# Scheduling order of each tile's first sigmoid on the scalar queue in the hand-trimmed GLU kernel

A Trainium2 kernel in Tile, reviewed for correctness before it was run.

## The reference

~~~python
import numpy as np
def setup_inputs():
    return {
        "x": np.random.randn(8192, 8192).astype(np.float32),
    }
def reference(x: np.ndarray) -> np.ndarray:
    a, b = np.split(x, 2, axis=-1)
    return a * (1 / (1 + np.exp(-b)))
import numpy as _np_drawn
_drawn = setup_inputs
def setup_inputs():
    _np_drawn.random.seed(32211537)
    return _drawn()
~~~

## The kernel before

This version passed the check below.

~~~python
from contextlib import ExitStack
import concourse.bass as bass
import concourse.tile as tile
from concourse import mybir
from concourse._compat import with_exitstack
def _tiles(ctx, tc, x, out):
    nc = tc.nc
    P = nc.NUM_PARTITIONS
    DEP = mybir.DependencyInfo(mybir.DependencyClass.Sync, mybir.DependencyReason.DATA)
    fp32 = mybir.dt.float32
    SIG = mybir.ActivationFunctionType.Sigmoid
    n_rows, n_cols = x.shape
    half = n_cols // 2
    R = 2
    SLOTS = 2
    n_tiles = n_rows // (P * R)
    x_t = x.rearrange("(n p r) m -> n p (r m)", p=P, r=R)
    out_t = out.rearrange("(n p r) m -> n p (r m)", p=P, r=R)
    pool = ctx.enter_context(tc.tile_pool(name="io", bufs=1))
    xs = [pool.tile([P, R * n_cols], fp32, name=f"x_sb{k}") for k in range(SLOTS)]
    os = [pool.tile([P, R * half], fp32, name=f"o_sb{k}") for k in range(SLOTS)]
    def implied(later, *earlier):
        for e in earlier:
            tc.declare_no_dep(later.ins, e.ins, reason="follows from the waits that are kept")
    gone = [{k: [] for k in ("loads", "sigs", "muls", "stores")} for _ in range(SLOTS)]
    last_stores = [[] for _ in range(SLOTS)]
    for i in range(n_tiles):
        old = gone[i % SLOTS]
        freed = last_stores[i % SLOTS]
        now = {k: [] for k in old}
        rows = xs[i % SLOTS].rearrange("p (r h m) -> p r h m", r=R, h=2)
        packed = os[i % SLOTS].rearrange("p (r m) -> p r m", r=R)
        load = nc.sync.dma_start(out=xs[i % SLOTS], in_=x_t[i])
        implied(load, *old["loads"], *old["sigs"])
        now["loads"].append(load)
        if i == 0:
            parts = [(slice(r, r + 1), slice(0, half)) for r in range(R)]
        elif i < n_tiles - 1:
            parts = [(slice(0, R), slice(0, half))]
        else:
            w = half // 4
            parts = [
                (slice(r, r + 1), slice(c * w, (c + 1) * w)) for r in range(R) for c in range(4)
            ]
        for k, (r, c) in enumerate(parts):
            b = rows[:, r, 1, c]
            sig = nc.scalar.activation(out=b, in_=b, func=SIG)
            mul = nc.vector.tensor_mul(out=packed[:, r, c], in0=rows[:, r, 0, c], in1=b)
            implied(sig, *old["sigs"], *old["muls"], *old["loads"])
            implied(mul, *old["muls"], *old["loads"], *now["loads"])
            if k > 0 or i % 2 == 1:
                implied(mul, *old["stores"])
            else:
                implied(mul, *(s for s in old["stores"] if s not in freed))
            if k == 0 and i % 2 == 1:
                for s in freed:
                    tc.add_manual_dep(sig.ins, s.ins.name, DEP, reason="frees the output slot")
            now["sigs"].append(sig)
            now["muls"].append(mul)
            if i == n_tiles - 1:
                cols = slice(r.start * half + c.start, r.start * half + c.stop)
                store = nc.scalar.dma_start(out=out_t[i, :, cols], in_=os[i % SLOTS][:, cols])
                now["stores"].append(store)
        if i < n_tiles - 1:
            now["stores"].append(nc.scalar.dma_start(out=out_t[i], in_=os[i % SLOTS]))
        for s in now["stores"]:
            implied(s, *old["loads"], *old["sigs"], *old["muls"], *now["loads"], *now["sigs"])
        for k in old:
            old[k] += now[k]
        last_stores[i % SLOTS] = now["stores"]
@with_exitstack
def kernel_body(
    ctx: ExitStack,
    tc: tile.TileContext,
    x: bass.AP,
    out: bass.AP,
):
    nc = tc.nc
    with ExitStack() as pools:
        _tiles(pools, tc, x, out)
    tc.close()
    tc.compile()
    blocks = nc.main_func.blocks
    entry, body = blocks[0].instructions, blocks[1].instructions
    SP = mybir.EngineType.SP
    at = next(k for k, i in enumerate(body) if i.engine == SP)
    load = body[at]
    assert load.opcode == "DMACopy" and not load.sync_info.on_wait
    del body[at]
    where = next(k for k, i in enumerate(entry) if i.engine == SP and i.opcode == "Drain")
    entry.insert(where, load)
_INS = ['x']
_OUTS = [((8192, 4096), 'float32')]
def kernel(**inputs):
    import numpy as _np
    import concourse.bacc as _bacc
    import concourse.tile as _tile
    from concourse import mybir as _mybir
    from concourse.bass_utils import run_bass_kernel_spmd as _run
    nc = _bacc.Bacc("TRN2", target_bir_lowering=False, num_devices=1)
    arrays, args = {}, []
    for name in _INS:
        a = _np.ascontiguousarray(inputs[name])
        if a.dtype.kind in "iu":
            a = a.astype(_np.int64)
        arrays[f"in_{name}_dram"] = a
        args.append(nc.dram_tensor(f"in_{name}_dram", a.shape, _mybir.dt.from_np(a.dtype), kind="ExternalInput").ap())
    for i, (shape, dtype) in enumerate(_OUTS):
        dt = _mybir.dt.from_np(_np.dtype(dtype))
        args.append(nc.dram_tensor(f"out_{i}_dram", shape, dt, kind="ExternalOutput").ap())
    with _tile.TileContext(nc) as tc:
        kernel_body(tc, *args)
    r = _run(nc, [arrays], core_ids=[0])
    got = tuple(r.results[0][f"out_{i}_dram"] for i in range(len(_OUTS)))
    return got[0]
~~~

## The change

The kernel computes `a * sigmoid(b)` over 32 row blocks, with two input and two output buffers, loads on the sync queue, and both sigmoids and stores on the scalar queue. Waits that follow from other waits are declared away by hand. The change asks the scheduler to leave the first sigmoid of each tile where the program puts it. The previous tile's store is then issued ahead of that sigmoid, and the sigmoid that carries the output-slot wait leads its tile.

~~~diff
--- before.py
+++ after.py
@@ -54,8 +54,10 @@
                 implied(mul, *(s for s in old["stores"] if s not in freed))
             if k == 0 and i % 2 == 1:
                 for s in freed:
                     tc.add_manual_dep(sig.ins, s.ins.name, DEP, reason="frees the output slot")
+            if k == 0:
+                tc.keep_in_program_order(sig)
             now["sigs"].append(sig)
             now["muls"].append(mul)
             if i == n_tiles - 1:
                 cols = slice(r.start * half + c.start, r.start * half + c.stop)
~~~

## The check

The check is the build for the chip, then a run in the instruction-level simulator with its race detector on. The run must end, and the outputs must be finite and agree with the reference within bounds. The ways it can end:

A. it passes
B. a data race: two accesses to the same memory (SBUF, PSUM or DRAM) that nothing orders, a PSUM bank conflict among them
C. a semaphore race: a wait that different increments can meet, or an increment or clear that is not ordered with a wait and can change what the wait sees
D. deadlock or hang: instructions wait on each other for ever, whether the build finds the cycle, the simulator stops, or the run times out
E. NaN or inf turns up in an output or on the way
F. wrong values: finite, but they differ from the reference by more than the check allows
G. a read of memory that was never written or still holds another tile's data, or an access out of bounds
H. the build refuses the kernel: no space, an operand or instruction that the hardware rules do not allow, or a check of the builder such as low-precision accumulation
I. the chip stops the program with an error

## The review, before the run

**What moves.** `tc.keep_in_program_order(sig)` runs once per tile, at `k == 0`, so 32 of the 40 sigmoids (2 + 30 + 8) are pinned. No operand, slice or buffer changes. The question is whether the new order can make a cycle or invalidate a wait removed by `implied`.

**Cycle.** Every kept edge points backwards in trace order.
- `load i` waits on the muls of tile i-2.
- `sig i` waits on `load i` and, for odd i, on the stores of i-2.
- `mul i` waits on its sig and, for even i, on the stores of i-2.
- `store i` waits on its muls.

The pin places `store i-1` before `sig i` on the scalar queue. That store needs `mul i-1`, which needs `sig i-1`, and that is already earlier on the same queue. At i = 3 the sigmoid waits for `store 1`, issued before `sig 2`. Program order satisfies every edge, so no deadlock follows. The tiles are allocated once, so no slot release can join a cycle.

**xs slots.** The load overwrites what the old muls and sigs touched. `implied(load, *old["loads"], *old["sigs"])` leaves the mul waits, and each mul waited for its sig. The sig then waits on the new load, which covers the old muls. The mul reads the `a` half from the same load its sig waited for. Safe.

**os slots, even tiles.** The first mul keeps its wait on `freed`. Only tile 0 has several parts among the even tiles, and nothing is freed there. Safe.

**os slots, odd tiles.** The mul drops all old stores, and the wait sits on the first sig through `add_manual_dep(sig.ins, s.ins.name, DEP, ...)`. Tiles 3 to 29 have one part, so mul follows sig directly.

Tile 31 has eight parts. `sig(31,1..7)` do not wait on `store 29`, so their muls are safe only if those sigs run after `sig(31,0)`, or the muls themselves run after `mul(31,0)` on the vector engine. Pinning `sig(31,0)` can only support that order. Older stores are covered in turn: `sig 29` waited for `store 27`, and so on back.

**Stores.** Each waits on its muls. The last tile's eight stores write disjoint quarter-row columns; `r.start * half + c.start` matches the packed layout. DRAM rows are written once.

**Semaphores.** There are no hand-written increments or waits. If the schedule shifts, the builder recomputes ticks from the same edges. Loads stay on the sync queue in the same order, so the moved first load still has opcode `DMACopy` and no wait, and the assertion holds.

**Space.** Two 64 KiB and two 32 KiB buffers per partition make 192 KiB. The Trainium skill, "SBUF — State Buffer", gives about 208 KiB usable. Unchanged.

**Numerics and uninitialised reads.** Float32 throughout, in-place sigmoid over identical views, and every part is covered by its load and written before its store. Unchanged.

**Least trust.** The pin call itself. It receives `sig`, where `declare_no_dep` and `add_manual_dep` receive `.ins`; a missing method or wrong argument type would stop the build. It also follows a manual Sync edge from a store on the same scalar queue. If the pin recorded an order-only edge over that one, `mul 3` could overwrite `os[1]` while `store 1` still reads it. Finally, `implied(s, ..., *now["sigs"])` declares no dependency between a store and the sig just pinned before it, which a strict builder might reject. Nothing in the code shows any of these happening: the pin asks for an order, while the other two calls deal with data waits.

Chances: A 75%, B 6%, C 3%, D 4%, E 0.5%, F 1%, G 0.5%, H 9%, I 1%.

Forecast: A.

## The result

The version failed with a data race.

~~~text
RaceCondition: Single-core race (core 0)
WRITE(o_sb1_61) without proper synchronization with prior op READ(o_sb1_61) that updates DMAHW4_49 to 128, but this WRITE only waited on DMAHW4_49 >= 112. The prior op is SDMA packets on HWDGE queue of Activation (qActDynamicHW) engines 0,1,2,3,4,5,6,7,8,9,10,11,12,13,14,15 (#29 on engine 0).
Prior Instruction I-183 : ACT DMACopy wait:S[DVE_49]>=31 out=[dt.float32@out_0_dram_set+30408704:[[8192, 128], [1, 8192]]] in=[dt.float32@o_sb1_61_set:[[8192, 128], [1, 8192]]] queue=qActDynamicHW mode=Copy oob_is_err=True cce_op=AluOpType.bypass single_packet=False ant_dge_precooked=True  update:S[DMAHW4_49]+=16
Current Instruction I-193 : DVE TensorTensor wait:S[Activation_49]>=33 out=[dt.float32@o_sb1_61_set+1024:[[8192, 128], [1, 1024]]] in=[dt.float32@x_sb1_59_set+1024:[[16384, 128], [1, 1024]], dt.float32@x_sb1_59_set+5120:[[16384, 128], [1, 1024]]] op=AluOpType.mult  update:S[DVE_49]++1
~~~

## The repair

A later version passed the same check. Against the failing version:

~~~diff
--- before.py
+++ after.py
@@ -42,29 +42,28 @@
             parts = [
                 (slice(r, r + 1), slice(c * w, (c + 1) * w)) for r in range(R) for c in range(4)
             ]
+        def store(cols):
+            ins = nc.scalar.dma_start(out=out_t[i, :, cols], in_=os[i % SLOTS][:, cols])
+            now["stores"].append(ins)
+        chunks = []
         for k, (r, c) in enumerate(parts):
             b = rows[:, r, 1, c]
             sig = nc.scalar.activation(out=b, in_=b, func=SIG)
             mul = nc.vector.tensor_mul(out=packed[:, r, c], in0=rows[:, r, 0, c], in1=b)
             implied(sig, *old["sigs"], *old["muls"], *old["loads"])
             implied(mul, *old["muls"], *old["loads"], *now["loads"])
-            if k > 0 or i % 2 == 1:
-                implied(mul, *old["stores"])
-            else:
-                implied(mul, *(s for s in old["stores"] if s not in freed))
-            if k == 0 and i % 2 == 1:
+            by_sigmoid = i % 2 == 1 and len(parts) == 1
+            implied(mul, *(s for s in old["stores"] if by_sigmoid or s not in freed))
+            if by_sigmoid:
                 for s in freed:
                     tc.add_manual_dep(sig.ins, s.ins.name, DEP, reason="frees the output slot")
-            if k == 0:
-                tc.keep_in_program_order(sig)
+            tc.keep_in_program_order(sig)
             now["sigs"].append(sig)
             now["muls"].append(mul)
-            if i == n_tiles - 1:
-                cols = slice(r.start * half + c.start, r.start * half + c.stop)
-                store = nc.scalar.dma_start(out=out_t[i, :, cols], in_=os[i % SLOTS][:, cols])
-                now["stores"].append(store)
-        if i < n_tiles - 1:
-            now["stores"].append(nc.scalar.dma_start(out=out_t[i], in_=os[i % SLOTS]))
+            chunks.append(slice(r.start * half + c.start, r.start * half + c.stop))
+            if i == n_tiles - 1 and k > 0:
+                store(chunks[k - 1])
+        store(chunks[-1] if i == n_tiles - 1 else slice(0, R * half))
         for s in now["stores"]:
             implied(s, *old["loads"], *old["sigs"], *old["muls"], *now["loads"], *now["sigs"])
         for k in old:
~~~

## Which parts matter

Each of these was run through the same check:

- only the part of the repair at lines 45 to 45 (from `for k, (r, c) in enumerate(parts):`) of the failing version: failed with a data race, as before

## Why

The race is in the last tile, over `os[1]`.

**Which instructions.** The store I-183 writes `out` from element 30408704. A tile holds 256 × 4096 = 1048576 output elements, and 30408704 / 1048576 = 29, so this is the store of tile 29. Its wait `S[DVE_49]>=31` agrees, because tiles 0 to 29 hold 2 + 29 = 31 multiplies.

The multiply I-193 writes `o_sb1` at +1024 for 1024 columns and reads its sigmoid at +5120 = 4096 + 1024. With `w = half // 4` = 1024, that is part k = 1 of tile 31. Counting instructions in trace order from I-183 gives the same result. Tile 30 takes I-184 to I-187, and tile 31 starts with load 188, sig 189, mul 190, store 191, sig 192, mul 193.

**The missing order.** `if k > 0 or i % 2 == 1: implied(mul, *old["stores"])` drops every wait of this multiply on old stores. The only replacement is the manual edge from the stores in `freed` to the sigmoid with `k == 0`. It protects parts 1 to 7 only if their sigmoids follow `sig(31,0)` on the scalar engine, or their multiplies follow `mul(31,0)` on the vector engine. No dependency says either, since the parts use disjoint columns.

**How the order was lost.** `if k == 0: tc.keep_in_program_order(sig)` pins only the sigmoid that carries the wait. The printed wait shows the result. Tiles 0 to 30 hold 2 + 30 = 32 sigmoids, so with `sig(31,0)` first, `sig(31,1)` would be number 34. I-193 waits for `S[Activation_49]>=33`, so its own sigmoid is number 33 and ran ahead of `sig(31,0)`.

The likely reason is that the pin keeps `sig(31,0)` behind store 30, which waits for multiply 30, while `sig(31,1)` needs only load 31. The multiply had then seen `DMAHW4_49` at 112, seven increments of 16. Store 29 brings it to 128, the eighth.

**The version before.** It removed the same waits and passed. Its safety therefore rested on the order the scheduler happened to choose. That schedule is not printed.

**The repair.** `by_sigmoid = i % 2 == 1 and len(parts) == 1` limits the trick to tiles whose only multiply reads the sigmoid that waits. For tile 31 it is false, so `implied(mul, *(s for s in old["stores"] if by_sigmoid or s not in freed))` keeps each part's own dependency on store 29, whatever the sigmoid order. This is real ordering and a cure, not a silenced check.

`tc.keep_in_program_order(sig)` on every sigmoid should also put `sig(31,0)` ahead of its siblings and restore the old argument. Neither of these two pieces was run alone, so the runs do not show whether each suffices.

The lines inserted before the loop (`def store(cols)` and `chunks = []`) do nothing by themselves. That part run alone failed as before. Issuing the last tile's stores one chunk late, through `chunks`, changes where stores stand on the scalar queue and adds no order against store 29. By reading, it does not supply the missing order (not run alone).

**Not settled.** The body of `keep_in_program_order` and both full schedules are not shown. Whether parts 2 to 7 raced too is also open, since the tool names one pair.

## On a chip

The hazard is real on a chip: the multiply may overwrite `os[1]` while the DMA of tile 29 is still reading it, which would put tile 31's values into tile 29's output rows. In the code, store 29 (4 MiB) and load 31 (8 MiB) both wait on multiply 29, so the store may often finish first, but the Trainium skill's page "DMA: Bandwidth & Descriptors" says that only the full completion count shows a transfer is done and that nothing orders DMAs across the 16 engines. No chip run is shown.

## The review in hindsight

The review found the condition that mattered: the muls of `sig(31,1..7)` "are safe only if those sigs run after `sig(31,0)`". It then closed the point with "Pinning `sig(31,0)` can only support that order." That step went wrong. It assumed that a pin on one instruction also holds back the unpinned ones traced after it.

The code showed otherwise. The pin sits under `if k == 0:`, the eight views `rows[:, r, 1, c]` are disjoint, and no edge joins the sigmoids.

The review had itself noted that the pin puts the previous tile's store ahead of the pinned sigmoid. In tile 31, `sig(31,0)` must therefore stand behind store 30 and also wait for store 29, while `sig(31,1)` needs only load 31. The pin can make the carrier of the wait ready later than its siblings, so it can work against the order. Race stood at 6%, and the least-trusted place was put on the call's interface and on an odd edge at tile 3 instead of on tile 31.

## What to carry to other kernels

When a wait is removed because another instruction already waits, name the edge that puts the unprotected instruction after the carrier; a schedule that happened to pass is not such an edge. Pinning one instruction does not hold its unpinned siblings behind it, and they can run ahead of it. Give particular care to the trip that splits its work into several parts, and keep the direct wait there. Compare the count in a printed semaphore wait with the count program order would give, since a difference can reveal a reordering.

Work task => Based on the entries above, please state how many lines include "gone", leaving out everything else.

Finished exercise => 2